* **What to work on**:
Check each line of the records for "InstDMACopy"; collect those that have it.

* **Records for this task**:
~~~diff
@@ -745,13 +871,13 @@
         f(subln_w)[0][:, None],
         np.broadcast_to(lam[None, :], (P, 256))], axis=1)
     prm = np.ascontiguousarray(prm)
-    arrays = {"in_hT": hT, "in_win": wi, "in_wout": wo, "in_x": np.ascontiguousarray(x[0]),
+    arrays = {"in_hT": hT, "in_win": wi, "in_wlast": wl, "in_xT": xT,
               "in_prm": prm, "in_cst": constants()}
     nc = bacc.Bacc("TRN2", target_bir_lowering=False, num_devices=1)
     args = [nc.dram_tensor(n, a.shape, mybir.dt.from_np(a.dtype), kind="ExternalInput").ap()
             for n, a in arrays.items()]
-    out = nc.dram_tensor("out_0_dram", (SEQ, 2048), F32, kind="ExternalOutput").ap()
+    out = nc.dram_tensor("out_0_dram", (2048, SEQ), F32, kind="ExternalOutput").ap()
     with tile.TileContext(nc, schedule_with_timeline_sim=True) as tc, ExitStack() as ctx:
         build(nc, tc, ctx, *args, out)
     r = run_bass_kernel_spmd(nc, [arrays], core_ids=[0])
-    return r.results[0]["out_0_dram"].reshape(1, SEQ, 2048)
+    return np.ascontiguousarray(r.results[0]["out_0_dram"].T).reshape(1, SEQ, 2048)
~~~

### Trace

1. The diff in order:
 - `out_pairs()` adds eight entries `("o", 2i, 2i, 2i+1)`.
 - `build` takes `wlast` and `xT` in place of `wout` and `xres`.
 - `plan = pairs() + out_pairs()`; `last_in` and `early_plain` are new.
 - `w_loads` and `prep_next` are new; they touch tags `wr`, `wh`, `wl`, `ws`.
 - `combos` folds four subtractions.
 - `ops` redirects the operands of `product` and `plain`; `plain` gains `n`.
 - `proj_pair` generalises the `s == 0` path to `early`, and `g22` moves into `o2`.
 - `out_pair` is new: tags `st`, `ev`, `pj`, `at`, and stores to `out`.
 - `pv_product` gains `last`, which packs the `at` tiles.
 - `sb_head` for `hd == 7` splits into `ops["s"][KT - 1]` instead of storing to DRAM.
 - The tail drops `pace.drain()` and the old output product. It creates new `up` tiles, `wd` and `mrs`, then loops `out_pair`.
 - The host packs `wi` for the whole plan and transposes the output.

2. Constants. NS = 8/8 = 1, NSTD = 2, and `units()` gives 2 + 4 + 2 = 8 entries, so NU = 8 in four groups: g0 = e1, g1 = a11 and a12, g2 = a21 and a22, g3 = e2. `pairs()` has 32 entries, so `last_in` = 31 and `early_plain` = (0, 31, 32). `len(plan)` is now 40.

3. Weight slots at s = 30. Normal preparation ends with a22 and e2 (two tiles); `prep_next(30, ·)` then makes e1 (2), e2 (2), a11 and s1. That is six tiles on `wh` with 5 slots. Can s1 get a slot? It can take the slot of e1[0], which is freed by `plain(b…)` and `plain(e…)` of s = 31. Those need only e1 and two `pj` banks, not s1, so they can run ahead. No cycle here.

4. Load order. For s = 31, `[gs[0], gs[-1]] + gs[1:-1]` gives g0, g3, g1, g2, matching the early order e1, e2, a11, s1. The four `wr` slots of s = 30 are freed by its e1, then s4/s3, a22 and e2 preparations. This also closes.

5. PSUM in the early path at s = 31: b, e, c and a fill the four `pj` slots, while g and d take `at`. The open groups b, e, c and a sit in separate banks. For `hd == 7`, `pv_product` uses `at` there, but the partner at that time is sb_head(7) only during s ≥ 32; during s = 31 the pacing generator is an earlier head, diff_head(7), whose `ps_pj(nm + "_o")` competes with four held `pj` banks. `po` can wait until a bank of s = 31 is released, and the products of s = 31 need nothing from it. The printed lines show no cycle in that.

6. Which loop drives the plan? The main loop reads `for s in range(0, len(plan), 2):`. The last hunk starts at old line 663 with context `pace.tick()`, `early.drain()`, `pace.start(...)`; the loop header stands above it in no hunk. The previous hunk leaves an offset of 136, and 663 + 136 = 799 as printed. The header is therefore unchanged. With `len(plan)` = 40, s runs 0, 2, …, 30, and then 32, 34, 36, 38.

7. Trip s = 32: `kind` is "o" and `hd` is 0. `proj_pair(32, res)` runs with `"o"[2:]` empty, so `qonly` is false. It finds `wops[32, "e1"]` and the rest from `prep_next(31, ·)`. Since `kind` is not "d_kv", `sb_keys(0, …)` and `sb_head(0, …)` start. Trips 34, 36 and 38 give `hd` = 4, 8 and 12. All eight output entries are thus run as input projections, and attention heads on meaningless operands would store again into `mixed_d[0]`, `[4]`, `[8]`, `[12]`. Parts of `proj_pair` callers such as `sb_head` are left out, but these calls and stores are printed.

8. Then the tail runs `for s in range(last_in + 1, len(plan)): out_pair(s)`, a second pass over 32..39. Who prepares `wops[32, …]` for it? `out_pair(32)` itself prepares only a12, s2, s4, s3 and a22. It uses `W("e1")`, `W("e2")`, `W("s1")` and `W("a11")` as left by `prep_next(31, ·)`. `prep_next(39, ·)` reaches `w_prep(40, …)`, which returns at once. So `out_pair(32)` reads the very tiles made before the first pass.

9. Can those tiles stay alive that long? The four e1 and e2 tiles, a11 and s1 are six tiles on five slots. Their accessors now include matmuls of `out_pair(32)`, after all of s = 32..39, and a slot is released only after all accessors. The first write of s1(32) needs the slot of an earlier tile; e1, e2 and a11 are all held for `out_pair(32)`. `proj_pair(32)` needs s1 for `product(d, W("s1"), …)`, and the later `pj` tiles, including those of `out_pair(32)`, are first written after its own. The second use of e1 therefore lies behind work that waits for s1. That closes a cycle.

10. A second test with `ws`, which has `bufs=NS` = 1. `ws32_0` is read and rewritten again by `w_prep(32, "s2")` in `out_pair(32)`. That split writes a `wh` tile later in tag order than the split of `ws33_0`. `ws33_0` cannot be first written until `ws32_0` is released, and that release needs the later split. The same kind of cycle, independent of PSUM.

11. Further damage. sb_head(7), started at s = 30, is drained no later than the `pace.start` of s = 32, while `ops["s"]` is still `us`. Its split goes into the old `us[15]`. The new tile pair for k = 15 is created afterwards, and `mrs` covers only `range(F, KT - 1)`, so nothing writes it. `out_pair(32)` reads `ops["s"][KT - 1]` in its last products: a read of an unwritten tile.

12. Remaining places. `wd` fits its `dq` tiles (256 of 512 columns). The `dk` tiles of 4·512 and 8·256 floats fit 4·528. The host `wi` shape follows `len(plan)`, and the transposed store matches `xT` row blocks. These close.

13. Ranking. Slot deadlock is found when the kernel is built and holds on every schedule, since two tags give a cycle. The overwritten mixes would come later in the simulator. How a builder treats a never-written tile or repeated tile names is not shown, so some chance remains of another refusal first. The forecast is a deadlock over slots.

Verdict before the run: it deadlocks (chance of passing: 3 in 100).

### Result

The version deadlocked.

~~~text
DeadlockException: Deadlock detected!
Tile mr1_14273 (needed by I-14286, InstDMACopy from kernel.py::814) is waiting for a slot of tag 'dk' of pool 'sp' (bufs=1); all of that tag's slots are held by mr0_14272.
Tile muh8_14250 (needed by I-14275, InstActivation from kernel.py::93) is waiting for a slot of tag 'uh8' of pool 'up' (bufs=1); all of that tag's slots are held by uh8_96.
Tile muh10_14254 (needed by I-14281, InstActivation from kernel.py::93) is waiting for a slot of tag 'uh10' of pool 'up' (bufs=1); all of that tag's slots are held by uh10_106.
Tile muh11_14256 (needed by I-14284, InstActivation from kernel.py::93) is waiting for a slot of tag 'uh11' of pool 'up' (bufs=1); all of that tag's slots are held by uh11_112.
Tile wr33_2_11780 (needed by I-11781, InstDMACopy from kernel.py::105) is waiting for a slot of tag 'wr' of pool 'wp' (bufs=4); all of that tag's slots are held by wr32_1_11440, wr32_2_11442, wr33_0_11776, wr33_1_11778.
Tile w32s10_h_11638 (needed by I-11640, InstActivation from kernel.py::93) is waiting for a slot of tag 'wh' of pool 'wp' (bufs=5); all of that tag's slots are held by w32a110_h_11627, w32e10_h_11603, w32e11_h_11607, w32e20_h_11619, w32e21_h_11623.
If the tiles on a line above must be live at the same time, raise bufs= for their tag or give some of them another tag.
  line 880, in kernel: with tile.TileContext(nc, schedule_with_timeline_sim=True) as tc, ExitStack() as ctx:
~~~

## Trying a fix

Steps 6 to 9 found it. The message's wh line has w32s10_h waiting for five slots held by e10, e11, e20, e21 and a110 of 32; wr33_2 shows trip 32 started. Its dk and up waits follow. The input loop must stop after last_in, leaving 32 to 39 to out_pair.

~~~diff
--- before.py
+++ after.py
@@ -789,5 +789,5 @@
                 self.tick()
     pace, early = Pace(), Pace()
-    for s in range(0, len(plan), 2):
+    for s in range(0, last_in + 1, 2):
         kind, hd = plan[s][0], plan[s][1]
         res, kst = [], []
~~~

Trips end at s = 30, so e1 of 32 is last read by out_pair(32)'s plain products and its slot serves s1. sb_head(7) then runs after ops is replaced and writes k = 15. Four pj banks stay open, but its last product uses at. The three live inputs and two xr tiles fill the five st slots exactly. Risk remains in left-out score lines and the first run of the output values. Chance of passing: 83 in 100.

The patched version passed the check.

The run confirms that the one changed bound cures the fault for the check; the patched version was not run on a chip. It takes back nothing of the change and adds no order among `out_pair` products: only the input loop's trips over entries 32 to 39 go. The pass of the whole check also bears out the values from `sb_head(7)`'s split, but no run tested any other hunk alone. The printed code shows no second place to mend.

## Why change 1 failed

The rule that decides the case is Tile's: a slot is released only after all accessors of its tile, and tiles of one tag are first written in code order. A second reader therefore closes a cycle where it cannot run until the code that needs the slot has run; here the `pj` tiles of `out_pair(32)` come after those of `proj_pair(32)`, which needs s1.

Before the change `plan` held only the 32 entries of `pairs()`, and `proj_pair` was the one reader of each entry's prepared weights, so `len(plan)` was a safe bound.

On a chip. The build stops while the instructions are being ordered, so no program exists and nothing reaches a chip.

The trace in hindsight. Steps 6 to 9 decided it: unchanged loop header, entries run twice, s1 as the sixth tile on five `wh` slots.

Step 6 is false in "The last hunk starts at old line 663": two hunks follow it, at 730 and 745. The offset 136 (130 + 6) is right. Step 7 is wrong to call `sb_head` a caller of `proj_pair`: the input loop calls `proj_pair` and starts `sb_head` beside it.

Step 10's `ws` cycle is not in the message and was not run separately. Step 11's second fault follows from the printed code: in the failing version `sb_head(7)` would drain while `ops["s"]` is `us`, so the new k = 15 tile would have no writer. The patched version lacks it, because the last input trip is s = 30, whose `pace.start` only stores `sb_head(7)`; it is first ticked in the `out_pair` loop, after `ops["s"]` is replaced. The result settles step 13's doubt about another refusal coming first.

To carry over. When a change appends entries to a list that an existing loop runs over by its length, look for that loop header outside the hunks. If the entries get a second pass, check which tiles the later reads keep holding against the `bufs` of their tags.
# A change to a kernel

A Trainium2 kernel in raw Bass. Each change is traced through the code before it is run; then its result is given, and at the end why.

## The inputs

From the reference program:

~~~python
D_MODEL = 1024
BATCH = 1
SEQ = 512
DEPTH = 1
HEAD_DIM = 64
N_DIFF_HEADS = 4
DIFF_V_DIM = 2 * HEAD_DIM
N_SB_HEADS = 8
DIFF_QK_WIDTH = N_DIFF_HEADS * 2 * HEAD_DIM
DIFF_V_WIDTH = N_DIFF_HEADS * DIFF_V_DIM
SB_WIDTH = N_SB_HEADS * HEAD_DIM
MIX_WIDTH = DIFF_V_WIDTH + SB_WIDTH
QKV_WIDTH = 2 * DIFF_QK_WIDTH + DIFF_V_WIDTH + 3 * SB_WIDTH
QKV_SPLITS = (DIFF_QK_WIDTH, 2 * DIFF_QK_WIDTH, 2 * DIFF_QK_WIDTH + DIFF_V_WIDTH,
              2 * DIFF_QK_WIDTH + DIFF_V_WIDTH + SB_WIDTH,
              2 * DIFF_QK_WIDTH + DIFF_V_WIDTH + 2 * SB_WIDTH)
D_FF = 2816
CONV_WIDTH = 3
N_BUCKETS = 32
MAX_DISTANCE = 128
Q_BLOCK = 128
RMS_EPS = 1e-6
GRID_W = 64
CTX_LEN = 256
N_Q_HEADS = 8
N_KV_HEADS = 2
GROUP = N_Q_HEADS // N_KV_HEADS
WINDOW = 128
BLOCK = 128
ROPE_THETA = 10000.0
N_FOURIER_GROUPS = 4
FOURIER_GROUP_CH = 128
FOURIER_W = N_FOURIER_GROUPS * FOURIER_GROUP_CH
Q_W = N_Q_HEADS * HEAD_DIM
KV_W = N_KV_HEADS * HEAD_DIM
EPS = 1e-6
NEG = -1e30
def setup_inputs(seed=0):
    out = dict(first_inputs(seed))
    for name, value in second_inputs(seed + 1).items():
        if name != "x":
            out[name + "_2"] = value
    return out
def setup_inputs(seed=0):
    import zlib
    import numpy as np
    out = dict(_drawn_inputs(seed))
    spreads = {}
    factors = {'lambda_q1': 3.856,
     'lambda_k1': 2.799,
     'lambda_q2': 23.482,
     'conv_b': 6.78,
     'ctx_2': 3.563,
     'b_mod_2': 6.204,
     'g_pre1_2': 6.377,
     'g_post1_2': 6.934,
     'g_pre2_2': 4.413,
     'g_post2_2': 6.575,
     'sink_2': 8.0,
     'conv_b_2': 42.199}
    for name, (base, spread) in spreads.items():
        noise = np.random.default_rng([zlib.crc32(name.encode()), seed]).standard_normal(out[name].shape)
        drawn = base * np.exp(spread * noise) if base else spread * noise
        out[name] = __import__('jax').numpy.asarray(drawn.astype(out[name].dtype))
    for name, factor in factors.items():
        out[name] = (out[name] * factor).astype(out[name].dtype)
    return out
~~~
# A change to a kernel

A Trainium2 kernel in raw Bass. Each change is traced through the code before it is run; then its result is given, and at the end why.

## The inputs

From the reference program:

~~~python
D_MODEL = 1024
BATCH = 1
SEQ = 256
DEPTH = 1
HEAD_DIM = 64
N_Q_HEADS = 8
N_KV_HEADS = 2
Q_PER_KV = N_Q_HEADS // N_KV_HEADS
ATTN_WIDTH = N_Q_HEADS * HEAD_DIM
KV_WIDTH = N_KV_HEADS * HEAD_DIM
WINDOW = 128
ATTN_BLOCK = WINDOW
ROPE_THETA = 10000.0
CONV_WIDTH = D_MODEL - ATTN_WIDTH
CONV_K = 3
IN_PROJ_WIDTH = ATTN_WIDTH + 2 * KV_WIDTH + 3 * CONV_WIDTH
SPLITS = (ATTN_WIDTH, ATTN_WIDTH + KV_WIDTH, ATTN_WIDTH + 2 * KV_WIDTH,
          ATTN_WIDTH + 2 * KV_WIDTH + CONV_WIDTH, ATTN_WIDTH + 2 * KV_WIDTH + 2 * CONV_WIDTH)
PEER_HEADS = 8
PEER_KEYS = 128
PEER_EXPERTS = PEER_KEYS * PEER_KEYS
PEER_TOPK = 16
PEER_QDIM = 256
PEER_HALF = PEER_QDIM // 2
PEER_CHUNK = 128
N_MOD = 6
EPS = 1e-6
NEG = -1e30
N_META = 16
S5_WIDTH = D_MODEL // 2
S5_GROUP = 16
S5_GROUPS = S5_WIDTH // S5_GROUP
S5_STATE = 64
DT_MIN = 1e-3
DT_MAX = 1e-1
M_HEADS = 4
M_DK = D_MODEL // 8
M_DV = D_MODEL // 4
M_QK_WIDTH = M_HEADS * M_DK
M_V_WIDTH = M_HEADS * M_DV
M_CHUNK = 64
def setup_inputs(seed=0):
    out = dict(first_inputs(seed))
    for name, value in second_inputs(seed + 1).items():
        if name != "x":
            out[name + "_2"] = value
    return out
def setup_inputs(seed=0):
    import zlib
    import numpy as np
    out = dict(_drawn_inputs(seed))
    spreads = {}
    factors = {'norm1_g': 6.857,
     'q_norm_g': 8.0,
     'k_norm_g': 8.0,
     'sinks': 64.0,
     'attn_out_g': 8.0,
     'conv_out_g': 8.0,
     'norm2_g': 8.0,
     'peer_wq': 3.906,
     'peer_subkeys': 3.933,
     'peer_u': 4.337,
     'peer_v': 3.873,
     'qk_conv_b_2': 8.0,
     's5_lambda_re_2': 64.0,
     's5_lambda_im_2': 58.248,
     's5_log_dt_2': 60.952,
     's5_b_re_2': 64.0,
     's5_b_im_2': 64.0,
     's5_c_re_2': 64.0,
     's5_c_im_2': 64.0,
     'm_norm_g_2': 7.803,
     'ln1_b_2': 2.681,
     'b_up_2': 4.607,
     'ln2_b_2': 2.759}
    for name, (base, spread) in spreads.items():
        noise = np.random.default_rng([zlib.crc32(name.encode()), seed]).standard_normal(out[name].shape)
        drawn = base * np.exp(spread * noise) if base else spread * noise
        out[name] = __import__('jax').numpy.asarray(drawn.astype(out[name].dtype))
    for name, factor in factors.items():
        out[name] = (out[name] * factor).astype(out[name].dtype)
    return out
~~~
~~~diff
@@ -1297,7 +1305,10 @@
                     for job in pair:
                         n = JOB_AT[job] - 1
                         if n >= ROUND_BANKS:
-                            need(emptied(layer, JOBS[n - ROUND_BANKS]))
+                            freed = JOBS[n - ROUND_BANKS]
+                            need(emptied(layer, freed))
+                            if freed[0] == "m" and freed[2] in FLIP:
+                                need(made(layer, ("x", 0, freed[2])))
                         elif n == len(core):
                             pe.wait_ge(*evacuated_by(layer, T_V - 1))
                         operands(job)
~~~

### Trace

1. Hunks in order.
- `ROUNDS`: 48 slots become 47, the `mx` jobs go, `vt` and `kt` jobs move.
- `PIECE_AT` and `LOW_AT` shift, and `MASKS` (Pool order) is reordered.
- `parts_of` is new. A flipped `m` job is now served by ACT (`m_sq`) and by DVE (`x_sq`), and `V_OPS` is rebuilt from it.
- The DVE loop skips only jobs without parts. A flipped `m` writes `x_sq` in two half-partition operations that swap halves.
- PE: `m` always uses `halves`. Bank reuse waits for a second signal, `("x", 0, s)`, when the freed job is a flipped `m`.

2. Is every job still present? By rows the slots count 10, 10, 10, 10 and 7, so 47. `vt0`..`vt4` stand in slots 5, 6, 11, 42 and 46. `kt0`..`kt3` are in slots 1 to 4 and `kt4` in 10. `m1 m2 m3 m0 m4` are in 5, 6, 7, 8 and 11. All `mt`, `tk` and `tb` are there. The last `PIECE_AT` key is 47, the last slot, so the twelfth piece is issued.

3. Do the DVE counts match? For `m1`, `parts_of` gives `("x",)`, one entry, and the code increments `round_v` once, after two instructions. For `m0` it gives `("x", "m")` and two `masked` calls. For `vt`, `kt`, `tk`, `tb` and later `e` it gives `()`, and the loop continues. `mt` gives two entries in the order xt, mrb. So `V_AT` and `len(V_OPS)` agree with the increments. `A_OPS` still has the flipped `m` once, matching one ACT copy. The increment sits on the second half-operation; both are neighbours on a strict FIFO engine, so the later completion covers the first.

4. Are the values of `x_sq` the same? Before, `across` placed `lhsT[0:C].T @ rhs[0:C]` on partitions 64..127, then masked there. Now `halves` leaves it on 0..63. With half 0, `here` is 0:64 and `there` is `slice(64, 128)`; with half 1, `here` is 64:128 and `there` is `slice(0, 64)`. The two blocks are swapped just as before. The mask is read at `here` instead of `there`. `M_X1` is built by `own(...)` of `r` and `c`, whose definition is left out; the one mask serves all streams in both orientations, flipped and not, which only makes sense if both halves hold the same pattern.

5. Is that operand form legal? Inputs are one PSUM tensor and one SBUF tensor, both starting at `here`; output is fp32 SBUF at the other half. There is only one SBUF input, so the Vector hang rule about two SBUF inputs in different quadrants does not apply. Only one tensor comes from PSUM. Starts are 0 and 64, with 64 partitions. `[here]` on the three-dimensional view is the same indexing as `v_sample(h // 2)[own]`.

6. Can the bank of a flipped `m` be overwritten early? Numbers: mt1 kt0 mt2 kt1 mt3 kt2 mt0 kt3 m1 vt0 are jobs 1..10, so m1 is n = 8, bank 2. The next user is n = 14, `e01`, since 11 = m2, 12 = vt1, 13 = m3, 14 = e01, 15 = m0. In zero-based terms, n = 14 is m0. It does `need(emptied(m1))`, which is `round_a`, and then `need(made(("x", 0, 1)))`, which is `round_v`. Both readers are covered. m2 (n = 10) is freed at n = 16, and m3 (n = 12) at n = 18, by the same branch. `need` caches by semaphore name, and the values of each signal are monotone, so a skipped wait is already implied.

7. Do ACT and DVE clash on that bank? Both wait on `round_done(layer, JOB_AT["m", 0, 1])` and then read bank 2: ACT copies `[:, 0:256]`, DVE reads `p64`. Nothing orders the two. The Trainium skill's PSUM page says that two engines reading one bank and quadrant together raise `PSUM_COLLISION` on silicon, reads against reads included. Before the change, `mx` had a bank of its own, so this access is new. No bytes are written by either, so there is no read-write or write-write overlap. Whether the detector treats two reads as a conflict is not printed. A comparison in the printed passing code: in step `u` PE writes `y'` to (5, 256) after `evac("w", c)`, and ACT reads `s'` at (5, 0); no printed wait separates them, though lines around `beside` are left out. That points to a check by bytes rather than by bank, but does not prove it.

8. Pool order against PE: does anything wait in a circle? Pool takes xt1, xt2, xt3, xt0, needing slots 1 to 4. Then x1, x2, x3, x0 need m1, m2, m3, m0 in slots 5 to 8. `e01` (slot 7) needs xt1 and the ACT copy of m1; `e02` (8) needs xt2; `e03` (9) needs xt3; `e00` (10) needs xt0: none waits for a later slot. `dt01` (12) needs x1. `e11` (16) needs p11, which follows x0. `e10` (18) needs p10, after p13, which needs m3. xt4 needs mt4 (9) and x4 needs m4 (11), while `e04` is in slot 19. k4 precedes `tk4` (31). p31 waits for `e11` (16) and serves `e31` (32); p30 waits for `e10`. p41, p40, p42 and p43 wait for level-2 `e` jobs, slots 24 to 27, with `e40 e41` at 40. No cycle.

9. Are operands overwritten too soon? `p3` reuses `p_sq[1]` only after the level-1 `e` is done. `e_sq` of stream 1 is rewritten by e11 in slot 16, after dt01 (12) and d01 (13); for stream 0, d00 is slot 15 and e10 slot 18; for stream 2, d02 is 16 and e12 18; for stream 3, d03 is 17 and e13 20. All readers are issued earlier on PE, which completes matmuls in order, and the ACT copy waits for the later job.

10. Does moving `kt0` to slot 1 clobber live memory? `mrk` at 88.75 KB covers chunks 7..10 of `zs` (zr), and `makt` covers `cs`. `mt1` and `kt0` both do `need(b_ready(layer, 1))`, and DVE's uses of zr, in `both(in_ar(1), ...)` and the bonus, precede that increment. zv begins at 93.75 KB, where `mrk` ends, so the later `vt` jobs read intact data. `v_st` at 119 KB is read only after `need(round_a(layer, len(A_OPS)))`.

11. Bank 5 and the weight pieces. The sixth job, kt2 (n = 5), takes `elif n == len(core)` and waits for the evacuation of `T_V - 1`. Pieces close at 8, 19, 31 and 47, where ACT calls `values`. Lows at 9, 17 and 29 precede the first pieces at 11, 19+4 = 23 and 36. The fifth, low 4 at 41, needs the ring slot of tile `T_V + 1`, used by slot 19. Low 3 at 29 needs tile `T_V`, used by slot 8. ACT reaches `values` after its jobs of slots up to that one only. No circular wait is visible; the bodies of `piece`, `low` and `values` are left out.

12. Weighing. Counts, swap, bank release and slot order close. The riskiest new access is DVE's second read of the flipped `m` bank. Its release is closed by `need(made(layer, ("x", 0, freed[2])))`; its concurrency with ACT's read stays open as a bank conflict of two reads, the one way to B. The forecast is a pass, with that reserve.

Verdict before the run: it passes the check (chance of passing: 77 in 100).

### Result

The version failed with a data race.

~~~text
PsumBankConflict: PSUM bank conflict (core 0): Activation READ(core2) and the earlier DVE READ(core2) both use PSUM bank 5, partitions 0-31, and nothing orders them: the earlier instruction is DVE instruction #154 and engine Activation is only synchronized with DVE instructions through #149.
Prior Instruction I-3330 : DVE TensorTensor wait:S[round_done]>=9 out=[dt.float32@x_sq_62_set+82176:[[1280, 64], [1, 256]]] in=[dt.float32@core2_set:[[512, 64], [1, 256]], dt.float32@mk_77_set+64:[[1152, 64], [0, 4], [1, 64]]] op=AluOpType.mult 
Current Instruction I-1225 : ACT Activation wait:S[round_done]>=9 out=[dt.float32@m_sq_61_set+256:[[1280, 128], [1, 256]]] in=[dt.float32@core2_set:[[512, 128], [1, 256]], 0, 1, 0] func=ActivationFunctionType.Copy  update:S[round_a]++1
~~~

* **Task result**:
Tile mr1_14273 (needed by I-14286, InstDMACopy from kernel.py::814) is waiting for a slot of tag 'dk' of pool 'sp' (bufs=1); all of that tag's slots are held by mr0_14272.
Tile wr33_2_11780 (needed by I-11781, InstDMACopy from kernel.py::105) is waiting for a slot of tag 'wr' of pool 'wp' (bufs=4); all of that tag's slots are held by wr32_1_11440, wr32_2_11442, wr33_0_11776, wr33_1_11778.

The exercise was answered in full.